THE INPUT
BEGIN
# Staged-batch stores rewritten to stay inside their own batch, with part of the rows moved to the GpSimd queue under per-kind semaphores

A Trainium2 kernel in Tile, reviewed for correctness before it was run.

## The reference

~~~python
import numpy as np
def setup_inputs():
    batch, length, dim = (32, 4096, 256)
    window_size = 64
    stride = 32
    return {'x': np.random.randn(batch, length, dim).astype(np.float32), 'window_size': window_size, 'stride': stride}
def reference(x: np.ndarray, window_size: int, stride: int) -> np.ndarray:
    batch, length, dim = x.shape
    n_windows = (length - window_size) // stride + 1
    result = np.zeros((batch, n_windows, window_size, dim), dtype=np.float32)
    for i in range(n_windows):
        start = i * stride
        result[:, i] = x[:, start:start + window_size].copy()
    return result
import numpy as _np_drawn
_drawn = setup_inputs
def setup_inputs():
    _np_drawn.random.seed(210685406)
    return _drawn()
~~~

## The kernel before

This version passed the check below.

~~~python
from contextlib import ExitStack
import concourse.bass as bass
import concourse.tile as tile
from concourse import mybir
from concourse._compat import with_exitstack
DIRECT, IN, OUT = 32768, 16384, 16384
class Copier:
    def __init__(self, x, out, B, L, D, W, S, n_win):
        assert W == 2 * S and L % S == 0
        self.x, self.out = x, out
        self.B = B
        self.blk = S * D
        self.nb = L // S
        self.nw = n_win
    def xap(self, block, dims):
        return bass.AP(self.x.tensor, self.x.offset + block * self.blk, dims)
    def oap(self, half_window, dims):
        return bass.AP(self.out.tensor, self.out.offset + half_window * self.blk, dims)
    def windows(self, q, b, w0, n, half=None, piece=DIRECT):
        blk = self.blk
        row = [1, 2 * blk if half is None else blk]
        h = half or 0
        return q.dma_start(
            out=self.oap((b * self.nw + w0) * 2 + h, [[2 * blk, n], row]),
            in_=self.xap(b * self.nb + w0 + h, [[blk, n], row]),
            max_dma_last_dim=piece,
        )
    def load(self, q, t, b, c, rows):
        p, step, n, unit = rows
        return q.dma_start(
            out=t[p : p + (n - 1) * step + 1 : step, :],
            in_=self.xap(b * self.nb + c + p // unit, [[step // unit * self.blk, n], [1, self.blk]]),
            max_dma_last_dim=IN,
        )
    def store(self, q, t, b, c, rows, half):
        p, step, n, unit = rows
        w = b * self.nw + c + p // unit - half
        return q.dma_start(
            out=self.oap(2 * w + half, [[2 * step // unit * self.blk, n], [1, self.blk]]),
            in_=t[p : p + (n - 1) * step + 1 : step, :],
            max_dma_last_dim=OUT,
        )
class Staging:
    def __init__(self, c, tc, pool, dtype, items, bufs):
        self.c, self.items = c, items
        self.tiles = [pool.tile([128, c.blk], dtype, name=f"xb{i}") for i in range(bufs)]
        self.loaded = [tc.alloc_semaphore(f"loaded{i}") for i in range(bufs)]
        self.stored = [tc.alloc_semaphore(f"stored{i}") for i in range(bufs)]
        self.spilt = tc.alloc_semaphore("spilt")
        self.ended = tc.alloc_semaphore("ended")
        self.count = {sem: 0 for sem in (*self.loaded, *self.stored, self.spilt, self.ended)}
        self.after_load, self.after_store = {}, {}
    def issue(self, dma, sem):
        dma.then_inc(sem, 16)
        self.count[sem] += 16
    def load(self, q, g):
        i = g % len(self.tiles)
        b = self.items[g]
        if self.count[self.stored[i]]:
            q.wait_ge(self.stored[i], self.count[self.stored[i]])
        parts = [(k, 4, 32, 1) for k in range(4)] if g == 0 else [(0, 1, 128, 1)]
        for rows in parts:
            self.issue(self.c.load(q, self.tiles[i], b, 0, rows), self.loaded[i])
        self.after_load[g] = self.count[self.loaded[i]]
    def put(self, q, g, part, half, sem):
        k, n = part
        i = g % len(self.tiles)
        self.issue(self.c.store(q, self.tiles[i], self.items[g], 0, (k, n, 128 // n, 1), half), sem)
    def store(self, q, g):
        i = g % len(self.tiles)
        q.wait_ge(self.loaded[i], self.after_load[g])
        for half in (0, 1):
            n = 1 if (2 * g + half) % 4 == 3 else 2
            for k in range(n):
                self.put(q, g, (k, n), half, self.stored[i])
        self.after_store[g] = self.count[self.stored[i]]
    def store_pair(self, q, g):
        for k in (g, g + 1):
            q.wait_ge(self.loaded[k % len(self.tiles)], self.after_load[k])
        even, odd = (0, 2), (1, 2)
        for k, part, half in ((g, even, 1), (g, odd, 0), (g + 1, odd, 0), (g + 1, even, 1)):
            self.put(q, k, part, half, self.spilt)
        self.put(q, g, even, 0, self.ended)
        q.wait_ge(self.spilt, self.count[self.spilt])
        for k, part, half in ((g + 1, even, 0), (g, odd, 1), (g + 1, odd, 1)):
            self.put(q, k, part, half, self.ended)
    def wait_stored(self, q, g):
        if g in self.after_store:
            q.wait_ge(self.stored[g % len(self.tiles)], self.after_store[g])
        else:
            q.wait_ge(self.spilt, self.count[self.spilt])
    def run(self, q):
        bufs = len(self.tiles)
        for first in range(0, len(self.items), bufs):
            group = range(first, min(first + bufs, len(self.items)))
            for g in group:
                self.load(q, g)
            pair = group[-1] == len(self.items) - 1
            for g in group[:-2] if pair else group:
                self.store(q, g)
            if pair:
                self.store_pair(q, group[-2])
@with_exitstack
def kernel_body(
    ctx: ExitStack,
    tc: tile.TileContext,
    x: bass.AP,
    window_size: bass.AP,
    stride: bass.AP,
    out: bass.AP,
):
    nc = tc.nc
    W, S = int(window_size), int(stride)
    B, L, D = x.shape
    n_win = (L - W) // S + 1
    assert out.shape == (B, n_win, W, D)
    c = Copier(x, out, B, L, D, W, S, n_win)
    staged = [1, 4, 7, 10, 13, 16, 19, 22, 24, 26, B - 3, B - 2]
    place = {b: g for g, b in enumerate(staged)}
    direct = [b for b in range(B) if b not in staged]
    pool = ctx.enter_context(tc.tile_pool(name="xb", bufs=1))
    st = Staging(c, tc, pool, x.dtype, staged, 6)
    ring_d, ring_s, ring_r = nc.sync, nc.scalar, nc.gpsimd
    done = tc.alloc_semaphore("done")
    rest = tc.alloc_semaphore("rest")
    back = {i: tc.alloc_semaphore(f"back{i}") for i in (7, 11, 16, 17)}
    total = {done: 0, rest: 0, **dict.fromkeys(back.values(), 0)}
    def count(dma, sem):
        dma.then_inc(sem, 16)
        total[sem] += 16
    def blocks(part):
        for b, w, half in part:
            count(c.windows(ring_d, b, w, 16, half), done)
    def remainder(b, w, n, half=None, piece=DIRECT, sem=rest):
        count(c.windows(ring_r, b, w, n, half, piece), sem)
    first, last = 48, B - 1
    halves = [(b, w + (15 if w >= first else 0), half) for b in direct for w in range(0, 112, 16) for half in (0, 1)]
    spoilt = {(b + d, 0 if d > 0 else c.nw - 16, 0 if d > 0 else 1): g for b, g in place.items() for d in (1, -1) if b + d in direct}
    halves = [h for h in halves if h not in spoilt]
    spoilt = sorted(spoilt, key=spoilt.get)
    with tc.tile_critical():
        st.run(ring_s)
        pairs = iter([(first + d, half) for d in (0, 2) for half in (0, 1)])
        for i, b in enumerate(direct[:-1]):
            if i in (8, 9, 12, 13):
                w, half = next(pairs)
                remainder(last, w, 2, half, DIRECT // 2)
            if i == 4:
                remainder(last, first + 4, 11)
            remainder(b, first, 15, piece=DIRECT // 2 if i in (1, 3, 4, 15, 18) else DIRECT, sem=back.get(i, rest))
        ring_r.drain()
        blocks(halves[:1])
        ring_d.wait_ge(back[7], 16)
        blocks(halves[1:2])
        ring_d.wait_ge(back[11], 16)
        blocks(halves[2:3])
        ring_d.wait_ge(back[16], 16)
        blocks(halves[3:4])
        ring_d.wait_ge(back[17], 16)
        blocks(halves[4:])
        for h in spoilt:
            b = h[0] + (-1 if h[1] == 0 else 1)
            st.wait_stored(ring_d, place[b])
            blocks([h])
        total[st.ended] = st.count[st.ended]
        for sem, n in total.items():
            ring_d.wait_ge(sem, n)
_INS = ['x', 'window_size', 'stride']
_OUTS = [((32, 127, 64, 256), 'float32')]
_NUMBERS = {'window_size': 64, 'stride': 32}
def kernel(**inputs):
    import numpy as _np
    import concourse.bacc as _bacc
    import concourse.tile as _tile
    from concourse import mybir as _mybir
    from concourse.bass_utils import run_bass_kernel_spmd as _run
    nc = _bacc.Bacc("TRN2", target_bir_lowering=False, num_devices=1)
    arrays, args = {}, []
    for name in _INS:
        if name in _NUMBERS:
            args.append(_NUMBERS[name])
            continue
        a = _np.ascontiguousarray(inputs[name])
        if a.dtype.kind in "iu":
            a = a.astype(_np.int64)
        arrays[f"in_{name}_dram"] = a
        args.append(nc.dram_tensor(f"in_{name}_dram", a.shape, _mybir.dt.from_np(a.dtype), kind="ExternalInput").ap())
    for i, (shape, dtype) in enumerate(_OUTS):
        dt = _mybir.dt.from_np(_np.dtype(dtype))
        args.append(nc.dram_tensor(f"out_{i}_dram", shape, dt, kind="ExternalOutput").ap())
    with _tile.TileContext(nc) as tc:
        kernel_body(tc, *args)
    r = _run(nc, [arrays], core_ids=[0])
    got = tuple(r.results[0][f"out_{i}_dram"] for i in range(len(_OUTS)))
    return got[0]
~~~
END
WHAT YOU WILL DO
The answer should consist solely of the lines from the first line above through the one with "result[:, i] = x[:, start:start", both included, repeated exactly.

EXERCISE RESPONSE
# Staged-batch stores rewritten to stay inside their own batch, with part of the rows moved to the GpSimd queue under per-kind semaphores

A Trainium2 kernel in Tile, reviewed for correctness before it was run.

## The reference

~~~python
import numpy as np
def setup_inputs():
    batch, length, dim = (32, 4096, 256)
    window_size = 64
    stride = 32
    return {'x': np.random.randn(batch, length, dim).astype(np.float32), 'window_size': window_size, 'stride': stride}
def reference(x: np.ndarray, window_size: int, stride: int) -> np.ndarray:
    batch, length, dim = x.shape
    n_windows = (length - window_size) // stride + 1
    result = np.zeros((batch, n_windows, window_size, dim), dtype=np.float32)
    for i in range(n_windows):
        start = i * stride
        result[:, i] = x[:, start:start + window_size].copy()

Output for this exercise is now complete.